_Task instructions_: Going through the data below, find how many lines include the word "gets", and reply with that number alone.

[Start of Attachment]

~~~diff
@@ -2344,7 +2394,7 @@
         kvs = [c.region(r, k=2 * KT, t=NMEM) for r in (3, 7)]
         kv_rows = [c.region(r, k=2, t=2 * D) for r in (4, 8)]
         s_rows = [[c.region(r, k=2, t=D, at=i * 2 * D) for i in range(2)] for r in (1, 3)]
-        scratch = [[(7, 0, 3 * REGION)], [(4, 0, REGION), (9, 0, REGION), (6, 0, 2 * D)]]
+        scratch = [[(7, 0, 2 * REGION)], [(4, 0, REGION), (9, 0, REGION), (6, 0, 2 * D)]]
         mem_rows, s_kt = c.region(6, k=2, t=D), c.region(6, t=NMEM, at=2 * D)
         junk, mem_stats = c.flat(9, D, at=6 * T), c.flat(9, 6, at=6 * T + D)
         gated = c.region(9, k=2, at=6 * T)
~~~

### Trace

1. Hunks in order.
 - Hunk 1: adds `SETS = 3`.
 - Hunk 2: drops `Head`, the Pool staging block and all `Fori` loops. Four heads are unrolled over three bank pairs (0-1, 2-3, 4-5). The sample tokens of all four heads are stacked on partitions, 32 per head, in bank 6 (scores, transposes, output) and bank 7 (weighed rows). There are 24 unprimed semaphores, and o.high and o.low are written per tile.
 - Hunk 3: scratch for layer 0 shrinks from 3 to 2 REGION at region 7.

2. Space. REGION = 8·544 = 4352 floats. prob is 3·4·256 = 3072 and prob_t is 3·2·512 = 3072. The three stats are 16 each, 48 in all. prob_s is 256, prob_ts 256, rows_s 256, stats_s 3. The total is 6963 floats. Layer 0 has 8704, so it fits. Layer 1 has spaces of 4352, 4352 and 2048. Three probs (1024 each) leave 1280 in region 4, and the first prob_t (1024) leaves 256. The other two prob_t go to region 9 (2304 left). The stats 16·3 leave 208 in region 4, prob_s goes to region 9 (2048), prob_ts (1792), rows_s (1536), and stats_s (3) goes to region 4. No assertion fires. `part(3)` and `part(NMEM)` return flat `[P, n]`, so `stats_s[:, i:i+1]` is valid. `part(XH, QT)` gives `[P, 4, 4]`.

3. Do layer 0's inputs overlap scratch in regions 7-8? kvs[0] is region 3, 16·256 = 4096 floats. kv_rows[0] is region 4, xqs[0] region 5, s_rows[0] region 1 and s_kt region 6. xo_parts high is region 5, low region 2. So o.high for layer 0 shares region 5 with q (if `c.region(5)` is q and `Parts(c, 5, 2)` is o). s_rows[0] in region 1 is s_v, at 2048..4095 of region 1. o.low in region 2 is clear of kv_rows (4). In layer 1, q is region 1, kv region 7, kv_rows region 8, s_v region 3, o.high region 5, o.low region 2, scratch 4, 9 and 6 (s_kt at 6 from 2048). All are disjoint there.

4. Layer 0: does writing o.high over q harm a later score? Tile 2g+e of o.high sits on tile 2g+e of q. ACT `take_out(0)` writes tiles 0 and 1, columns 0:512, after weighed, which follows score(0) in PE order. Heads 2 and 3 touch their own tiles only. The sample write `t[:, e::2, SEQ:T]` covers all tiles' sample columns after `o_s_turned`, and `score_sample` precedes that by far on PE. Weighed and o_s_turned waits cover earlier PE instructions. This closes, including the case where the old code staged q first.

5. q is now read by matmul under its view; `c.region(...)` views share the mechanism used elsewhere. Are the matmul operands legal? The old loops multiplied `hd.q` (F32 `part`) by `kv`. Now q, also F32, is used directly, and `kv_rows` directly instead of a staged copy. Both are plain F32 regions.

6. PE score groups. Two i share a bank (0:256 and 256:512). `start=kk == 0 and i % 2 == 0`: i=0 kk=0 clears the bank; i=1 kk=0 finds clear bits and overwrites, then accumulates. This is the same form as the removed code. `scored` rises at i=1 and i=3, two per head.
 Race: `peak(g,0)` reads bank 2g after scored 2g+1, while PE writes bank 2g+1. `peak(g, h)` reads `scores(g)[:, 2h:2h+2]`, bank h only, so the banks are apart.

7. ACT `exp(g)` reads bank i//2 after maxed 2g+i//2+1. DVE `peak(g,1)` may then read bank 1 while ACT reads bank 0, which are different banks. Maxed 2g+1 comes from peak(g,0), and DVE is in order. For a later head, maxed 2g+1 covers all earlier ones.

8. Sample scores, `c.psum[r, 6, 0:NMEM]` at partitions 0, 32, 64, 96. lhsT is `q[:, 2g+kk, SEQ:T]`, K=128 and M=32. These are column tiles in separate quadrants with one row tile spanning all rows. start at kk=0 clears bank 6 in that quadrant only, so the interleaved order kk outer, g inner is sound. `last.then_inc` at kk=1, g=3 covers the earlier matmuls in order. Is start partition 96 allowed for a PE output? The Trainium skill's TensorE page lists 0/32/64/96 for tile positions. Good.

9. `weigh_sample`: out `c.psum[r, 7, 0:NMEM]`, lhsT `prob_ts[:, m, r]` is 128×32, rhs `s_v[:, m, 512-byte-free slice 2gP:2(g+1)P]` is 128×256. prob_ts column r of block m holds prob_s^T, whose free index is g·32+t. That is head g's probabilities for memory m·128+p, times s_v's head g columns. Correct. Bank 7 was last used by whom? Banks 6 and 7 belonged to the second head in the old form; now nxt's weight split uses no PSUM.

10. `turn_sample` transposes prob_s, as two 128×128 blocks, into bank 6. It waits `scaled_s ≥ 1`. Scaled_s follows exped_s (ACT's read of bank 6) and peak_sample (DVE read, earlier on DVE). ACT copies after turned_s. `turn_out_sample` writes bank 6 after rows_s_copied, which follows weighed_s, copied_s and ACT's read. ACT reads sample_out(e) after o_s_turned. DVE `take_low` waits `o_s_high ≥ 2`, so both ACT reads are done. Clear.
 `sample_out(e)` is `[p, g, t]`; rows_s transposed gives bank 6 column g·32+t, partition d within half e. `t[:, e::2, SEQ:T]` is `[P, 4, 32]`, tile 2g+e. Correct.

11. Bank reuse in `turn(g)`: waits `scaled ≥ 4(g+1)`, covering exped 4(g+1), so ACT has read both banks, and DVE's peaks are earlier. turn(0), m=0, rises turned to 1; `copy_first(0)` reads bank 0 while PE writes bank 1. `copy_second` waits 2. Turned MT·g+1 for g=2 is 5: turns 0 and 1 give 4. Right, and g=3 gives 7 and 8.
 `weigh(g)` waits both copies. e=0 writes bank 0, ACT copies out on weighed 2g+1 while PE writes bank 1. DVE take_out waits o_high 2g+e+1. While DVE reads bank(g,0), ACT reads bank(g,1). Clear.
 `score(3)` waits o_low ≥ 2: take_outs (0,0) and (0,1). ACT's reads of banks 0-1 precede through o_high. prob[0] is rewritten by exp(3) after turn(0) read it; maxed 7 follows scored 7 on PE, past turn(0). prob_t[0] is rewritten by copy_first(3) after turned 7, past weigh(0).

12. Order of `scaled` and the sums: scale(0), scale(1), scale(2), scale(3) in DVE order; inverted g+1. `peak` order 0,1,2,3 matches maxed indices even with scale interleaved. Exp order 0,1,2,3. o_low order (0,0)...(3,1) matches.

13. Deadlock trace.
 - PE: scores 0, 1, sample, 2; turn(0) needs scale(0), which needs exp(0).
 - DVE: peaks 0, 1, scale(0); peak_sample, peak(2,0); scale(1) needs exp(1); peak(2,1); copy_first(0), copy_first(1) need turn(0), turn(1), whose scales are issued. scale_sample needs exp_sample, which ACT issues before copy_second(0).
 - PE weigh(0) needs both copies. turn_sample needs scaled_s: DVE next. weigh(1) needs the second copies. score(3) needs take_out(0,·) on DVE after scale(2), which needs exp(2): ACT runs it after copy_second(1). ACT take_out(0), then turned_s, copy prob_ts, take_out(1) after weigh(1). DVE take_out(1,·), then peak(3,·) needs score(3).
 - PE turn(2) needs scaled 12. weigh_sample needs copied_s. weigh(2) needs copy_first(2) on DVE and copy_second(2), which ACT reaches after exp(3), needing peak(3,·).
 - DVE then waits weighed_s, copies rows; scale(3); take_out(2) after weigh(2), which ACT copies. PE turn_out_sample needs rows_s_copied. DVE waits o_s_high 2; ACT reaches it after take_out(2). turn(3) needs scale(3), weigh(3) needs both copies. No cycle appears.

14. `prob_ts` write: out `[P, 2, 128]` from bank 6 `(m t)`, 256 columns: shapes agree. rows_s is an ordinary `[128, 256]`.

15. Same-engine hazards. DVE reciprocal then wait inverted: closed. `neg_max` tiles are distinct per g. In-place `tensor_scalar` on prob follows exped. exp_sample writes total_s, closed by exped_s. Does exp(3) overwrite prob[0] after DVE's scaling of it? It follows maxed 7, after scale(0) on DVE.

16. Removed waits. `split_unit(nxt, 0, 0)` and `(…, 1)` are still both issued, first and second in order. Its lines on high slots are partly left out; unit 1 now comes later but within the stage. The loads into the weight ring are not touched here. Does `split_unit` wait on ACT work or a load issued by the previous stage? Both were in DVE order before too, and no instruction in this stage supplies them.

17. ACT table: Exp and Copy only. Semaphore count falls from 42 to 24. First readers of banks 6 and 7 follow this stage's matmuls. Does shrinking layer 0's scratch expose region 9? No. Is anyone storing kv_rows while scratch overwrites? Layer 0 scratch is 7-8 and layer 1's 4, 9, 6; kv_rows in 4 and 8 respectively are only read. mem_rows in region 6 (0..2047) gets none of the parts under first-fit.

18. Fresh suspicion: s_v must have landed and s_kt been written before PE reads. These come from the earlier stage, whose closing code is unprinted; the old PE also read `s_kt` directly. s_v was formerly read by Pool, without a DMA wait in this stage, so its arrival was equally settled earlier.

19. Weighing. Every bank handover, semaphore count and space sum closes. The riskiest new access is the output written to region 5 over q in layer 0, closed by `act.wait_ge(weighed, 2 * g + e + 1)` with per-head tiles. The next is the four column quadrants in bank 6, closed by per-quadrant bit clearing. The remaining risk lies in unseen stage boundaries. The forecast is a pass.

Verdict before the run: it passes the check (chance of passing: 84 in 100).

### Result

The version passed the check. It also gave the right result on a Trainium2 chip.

[End of Attachment]
[Start of Attachment]

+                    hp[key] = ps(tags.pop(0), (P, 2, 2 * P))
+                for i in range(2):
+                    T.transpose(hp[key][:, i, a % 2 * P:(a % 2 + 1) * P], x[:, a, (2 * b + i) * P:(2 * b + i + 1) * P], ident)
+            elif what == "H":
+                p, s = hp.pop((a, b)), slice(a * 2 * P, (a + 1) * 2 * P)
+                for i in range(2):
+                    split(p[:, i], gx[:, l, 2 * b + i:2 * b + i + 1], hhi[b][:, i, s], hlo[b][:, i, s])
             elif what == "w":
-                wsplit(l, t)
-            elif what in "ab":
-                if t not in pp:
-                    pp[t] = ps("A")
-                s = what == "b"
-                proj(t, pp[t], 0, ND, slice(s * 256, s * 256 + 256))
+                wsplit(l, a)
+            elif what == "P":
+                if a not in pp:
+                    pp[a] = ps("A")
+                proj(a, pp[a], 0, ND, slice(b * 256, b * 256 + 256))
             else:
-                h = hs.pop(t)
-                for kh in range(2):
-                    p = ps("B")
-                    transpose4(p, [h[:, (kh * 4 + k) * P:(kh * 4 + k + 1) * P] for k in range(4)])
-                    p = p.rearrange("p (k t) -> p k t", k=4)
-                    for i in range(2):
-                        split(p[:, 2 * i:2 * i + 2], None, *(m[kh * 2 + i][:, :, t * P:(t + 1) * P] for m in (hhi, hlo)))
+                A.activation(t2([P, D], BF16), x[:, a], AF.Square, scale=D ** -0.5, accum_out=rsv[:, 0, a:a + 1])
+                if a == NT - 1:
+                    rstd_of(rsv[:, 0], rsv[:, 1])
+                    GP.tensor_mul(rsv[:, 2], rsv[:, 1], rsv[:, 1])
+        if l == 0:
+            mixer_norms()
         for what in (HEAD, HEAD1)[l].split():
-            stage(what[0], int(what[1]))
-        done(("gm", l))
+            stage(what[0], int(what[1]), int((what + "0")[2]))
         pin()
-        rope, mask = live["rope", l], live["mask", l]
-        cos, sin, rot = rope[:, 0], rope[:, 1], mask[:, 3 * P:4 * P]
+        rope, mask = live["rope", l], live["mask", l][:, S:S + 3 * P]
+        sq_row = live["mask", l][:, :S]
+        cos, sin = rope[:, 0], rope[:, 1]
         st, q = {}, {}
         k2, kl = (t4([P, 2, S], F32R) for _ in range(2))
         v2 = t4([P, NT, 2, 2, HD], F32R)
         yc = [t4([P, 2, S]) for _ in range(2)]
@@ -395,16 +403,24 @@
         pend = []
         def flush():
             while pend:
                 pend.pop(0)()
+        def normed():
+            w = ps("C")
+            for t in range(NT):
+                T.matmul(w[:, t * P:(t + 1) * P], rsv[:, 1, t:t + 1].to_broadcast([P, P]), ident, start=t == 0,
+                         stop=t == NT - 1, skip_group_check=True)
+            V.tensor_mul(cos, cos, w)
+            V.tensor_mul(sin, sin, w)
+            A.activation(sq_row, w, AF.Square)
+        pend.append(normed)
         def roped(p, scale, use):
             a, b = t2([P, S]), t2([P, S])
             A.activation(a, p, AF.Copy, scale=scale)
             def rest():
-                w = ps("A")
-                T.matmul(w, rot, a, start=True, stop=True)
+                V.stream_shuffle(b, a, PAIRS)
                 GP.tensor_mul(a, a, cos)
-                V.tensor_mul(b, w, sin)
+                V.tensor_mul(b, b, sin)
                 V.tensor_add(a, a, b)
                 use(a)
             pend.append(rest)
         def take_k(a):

[End of Attachment]
[Start of Attachment]

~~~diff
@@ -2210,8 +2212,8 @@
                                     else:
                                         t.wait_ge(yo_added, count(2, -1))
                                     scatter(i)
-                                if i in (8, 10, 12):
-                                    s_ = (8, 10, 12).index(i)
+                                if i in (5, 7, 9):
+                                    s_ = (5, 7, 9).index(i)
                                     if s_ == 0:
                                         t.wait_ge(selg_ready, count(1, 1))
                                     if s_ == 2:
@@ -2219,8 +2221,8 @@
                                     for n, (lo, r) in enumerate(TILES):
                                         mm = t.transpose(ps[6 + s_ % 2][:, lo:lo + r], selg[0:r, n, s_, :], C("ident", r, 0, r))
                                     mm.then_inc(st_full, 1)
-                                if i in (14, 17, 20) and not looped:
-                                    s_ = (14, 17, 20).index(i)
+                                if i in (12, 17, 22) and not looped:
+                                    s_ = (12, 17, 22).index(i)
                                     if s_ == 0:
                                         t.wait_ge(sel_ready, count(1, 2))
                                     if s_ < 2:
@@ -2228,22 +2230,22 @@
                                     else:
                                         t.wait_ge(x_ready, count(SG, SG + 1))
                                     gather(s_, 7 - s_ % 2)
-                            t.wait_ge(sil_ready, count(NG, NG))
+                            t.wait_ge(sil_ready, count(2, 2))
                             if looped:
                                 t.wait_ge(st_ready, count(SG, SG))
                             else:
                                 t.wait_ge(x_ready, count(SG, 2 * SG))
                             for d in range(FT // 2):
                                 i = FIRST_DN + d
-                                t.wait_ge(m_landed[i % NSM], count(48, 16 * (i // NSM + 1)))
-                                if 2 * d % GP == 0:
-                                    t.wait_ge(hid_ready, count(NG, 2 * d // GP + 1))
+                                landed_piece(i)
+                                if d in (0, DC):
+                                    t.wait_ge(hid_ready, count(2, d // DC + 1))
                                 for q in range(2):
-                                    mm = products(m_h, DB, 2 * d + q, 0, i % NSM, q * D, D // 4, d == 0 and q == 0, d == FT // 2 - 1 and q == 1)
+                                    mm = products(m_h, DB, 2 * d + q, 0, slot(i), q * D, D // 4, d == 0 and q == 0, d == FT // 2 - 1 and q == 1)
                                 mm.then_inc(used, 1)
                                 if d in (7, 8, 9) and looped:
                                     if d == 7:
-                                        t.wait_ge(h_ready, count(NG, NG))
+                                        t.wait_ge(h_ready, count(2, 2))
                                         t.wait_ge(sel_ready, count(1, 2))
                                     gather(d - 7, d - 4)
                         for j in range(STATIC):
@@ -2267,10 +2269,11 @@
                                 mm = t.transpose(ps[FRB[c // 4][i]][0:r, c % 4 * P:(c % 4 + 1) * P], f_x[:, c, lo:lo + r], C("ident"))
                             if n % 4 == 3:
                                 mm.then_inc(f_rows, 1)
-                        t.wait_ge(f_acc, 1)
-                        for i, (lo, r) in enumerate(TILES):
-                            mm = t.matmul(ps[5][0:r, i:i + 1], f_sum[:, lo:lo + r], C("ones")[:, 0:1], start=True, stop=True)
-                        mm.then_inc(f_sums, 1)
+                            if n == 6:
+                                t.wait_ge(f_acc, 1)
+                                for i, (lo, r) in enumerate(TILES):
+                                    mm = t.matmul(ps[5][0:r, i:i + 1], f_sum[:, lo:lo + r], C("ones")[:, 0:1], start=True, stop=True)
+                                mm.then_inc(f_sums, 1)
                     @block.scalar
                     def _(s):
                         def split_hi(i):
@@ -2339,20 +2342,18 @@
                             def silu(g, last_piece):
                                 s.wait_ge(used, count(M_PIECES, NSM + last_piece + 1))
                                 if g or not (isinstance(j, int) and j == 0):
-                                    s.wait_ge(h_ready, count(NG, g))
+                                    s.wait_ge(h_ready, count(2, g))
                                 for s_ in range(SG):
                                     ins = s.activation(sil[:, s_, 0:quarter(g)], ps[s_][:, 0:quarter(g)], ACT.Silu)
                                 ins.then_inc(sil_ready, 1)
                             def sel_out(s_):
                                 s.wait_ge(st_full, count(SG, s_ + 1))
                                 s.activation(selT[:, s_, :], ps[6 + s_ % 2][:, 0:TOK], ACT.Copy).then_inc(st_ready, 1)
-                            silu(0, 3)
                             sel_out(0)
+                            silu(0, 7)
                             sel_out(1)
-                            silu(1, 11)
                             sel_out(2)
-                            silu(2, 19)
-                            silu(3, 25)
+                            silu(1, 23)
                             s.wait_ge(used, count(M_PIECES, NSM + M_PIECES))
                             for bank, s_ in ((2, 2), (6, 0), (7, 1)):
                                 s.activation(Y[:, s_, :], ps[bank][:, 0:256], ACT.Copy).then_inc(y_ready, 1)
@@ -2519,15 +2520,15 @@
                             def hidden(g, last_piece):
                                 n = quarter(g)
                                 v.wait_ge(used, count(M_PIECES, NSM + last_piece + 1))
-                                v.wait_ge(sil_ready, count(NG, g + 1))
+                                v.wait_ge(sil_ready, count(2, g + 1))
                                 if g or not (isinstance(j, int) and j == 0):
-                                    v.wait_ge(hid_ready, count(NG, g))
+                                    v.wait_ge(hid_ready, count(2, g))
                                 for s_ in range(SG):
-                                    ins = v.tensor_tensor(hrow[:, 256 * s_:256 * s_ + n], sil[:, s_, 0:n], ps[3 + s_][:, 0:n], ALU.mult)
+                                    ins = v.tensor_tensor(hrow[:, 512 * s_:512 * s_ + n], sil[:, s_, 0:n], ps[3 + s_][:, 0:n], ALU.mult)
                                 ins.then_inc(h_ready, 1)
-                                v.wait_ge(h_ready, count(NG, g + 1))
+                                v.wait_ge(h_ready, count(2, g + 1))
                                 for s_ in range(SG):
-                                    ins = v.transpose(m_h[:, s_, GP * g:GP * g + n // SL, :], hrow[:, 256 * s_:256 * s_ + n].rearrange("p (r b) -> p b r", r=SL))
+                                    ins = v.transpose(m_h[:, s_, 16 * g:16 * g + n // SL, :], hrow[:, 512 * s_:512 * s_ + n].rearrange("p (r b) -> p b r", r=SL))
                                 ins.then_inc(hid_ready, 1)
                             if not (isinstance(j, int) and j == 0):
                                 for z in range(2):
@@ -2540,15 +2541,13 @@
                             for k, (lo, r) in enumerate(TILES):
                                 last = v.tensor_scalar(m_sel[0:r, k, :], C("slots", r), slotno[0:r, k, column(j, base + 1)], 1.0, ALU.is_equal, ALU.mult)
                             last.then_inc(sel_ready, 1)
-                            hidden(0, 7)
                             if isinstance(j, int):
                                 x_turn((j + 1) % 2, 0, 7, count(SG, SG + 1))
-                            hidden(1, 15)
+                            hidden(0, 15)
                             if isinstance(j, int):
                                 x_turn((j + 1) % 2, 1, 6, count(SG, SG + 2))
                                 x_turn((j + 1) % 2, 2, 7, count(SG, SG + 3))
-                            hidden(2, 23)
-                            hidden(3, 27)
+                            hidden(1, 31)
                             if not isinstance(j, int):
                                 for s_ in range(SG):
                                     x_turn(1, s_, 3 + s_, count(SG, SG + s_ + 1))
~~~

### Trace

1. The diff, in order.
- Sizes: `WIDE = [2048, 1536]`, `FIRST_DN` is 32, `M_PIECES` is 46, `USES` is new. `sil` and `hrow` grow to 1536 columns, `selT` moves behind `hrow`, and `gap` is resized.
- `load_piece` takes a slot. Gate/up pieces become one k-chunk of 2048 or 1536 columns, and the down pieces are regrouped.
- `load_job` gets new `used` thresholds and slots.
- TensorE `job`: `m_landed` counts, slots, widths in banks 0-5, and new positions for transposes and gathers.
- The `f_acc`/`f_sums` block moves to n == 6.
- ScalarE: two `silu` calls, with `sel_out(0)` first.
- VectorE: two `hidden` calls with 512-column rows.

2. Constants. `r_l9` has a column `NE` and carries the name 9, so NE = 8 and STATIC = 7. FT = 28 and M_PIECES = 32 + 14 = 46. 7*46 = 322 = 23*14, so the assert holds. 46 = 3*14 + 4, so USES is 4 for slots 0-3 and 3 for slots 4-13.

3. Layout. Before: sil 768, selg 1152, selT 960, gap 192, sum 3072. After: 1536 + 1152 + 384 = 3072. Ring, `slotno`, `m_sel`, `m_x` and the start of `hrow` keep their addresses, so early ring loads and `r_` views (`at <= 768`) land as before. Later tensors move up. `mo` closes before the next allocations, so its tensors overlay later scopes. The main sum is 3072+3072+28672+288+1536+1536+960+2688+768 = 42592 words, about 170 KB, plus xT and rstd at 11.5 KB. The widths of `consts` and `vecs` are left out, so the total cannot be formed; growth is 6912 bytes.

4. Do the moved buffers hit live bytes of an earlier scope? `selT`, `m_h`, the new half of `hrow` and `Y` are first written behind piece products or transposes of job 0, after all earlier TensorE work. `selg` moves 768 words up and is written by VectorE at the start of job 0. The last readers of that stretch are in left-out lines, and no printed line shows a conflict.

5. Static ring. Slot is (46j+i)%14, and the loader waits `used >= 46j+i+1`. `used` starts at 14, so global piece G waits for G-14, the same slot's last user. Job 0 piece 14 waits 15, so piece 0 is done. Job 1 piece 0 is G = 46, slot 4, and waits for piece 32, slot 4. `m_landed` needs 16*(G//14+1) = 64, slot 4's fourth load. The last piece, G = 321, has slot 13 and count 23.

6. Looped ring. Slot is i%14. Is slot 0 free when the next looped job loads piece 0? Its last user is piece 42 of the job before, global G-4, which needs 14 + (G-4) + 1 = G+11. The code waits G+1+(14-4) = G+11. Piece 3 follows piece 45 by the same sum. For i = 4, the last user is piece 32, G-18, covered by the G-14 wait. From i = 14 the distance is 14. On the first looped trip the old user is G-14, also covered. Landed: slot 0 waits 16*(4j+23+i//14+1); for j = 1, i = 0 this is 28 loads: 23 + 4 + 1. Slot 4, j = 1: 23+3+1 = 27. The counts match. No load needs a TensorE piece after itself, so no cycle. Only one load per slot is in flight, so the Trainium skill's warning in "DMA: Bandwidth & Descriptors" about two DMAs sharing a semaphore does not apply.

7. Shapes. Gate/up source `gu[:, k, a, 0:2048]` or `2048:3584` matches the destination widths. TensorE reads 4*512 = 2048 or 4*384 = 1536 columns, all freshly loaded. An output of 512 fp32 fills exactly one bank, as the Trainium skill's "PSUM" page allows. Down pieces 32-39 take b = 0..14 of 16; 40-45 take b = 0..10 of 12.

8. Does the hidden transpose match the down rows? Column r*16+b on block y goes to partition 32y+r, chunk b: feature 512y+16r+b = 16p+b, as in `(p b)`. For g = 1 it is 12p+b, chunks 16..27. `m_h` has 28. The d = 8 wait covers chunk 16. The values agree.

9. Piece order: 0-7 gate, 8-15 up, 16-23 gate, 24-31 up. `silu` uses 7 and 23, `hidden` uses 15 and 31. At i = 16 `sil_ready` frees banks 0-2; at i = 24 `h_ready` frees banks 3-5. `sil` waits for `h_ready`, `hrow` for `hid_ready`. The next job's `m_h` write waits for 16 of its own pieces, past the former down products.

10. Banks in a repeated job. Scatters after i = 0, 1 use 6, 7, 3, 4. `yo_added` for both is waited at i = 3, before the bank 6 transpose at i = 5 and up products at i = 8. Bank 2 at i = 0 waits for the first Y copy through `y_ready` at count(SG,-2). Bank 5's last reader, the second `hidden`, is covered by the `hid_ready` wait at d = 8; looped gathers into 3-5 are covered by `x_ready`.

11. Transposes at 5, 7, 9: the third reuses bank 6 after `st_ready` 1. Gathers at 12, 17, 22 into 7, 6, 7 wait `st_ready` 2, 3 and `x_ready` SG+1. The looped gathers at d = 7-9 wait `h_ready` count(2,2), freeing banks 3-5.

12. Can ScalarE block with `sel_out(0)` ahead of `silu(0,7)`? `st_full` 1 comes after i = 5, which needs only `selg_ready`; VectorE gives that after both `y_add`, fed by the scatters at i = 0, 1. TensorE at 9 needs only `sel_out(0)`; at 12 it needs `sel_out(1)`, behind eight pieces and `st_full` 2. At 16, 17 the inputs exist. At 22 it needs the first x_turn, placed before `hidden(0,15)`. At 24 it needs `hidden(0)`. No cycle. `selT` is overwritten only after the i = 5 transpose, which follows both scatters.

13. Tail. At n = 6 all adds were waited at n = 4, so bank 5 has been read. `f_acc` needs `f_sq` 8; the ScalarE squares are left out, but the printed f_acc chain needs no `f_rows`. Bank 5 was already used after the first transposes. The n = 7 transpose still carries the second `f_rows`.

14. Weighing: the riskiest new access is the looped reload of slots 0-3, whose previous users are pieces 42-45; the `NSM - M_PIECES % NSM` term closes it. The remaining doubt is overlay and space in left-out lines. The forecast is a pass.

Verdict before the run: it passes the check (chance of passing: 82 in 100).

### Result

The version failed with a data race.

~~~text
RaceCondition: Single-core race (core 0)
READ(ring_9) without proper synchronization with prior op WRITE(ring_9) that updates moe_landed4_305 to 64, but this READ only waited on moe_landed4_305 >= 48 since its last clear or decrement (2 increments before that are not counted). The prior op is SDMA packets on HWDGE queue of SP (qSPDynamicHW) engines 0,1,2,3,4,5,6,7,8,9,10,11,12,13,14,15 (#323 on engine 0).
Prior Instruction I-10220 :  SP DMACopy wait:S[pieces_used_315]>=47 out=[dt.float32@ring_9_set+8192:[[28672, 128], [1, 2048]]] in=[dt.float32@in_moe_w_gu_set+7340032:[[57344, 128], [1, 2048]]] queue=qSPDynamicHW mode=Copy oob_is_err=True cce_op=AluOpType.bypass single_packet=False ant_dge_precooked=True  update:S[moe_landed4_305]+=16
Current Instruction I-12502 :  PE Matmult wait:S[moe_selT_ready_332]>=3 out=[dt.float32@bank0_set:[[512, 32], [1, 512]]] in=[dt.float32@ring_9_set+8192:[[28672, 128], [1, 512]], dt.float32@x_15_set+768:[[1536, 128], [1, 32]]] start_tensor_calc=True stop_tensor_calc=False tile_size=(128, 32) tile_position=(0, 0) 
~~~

[End of Attachment]

_Response below_: 2